Saved entries:
######

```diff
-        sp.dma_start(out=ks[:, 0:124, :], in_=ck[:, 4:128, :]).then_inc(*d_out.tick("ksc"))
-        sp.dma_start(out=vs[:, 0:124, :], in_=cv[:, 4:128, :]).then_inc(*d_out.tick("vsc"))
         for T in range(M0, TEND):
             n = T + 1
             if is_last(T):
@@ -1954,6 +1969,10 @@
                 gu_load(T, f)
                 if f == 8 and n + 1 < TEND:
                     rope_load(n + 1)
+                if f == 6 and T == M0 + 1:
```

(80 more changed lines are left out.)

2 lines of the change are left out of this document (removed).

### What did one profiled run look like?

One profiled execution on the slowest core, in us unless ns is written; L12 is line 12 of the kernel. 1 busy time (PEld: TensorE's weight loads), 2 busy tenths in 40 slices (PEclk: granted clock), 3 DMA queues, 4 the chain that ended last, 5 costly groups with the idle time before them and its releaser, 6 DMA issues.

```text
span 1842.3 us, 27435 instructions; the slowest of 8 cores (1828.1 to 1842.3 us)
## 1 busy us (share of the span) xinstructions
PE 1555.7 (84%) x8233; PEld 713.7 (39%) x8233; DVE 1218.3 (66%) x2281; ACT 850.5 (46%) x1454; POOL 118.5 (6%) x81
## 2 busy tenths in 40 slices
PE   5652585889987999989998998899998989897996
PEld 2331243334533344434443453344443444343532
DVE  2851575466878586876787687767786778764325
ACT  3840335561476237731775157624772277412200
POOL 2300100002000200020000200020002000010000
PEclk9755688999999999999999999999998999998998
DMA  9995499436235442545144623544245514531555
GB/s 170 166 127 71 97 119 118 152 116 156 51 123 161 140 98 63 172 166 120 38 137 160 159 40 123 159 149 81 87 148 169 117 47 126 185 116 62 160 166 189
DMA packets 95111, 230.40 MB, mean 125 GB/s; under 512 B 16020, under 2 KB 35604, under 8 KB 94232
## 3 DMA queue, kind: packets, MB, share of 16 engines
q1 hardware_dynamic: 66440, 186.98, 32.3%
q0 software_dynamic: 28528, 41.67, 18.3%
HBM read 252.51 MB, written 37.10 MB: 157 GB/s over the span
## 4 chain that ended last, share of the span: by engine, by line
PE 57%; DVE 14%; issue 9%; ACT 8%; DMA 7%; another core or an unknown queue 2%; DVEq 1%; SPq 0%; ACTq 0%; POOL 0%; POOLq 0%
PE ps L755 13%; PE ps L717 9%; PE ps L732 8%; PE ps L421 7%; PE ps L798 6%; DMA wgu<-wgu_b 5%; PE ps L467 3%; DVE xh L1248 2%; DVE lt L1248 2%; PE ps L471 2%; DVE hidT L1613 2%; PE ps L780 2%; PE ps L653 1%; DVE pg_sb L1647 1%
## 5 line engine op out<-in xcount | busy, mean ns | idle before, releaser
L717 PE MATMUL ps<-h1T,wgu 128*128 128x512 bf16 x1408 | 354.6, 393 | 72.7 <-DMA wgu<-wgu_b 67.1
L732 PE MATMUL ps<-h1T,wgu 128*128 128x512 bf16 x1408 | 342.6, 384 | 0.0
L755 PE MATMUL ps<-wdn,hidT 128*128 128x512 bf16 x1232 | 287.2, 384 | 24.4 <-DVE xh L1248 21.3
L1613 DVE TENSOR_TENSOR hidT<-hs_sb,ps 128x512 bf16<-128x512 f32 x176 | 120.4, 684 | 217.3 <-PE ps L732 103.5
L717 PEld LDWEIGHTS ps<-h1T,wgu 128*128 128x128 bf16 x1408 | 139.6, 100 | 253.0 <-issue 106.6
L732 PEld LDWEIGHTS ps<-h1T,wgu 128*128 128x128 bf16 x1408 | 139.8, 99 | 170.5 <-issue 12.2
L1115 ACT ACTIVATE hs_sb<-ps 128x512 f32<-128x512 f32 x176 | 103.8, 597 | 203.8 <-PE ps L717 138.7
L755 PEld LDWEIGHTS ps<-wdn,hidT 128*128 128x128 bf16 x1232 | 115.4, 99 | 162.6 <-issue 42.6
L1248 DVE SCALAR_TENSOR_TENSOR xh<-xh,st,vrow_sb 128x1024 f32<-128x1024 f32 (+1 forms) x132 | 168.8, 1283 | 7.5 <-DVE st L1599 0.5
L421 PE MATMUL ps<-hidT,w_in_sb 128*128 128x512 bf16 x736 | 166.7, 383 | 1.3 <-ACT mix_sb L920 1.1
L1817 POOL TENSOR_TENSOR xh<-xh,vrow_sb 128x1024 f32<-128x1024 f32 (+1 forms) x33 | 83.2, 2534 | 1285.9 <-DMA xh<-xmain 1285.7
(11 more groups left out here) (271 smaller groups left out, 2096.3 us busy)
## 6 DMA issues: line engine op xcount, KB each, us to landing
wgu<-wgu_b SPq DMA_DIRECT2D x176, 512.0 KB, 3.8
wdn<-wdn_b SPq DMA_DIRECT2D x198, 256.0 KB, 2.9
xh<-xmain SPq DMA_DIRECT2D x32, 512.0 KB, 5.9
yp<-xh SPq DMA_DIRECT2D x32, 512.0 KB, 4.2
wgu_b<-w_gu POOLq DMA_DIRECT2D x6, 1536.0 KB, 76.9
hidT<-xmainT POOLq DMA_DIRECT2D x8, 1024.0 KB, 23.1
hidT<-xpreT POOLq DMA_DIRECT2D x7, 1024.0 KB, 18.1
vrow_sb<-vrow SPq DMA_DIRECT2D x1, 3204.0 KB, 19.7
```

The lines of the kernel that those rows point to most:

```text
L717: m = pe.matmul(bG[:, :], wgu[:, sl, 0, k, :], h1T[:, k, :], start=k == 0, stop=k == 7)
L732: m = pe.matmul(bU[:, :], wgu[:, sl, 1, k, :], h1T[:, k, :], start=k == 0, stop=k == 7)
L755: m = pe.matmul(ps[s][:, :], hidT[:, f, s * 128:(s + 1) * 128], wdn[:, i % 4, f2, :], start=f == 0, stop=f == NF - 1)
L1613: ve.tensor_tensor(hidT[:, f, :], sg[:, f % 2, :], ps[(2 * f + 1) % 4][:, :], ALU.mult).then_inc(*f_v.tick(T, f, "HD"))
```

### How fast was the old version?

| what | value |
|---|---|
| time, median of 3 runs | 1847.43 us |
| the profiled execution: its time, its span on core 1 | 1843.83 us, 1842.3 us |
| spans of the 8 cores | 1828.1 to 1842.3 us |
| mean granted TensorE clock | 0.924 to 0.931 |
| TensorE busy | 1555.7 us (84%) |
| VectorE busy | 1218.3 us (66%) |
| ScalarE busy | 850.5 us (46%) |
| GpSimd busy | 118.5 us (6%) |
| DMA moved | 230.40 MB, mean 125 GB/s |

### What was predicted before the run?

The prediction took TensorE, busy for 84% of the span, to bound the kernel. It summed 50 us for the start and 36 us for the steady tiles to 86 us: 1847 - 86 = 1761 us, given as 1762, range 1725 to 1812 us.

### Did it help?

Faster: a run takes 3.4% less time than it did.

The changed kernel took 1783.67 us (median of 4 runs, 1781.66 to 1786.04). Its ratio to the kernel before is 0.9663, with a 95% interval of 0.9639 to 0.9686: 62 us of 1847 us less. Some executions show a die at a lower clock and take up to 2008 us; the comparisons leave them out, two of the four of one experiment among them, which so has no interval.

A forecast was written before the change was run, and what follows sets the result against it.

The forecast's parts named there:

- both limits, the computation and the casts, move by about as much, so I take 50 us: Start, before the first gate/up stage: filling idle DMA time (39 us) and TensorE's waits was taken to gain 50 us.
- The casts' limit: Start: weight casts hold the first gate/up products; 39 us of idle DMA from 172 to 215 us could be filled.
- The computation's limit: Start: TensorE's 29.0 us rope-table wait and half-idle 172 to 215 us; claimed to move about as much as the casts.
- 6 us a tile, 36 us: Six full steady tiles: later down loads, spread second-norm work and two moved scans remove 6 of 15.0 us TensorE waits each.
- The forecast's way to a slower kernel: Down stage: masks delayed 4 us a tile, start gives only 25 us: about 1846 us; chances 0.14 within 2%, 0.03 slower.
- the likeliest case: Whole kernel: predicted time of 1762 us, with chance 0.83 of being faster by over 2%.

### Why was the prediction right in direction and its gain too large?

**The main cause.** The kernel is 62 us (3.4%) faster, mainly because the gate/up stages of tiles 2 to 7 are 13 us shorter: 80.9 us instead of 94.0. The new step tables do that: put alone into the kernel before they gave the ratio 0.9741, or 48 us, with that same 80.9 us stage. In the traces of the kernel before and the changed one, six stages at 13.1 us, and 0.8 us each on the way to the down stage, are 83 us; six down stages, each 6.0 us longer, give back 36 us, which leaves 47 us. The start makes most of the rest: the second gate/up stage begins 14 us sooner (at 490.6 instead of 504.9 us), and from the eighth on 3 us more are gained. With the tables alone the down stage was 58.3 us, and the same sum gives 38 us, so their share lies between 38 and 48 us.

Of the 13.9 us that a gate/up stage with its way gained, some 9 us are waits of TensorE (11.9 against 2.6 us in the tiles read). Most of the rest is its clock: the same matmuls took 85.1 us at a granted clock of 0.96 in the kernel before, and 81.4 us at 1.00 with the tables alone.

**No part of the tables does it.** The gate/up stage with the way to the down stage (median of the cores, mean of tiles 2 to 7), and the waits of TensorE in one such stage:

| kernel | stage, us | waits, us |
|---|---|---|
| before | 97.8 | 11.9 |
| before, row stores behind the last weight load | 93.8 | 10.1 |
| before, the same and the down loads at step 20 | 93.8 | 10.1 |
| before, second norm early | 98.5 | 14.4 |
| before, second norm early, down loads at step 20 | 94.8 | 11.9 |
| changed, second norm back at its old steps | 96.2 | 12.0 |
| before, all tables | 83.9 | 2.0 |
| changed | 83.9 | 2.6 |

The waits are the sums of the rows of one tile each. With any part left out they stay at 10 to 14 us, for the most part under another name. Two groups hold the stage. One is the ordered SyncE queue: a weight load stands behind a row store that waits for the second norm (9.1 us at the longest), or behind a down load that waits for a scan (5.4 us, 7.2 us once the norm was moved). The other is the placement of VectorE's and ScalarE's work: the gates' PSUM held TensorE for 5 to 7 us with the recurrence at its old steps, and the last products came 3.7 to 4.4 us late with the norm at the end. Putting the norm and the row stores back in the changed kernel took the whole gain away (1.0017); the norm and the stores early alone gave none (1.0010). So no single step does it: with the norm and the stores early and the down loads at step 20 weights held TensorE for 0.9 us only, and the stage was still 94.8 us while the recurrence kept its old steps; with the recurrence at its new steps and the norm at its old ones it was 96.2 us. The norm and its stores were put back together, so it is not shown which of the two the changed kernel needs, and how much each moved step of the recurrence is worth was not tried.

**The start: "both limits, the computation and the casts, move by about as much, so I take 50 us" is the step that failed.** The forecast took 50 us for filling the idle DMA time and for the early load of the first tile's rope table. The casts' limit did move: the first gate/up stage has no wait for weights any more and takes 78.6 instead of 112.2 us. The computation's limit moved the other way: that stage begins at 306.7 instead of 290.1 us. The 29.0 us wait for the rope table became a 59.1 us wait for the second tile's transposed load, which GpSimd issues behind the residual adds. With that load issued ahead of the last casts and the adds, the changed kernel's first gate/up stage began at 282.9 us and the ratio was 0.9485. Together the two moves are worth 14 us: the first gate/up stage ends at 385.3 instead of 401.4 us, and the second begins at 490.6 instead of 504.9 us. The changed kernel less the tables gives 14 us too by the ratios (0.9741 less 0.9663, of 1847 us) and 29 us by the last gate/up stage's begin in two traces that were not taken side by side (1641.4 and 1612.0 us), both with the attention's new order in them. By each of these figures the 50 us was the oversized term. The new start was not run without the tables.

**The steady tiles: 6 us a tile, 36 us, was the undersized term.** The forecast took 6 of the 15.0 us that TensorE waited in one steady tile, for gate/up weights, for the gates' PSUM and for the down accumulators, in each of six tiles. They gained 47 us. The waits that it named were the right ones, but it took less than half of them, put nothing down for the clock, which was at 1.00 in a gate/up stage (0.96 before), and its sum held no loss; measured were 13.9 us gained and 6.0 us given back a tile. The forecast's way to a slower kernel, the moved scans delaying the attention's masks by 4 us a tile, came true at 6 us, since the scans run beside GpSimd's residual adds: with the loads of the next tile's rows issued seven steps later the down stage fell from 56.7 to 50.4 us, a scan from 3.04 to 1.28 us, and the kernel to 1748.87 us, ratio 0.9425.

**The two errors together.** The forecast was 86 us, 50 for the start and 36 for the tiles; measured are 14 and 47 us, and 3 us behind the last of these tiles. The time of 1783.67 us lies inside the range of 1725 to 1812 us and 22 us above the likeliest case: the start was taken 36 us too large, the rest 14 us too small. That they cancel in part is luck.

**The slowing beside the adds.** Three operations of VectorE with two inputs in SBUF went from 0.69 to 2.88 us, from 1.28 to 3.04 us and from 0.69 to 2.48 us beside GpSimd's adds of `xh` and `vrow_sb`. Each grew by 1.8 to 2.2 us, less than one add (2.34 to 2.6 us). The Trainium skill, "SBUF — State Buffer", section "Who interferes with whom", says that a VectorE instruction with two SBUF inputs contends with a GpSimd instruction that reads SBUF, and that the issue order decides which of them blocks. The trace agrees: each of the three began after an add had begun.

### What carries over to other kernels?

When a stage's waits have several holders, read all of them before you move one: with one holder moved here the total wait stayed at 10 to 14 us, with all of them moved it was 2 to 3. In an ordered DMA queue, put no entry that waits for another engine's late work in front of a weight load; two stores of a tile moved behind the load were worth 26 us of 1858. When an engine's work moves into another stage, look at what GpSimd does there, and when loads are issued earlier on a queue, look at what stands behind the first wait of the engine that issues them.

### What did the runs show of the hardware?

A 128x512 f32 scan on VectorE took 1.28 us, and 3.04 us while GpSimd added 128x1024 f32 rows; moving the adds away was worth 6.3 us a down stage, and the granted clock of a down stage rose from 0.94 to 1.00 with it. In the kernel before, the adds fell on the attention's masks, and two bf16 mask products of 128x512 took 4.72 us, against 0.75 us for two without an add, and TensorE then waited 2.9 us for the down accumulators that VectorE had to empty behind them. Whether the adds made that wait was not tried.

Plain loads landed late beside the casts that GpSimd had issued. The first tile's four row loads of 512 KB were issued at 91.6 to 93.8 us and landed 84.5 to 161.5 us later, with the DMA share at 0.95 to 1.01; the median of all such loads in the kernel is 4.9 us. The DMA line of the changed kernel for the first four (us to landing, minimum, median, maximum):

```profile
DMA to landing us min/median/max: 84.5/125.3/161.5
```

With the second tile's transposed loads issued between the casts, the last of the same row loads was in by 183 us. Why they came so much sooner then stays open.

######

**Work instruction**: Given the records above, return exactly the lines starting at the line containing "part of the" and ending at the line containing "load | 93.8 | 10.1 |", including both.

**Your response**:
**No part of the tables does it.** The gate/up stage with the way to the down stage (median of the cores, mean of tiles 2 to 7), and the waits of TensorE in one such stage:

| kernel | stage, us | waits, us |
|---|---|---|
| before | 97.8 | 11.9 |
| before, row stores behind the last weight load | 93.8 | 10.1 |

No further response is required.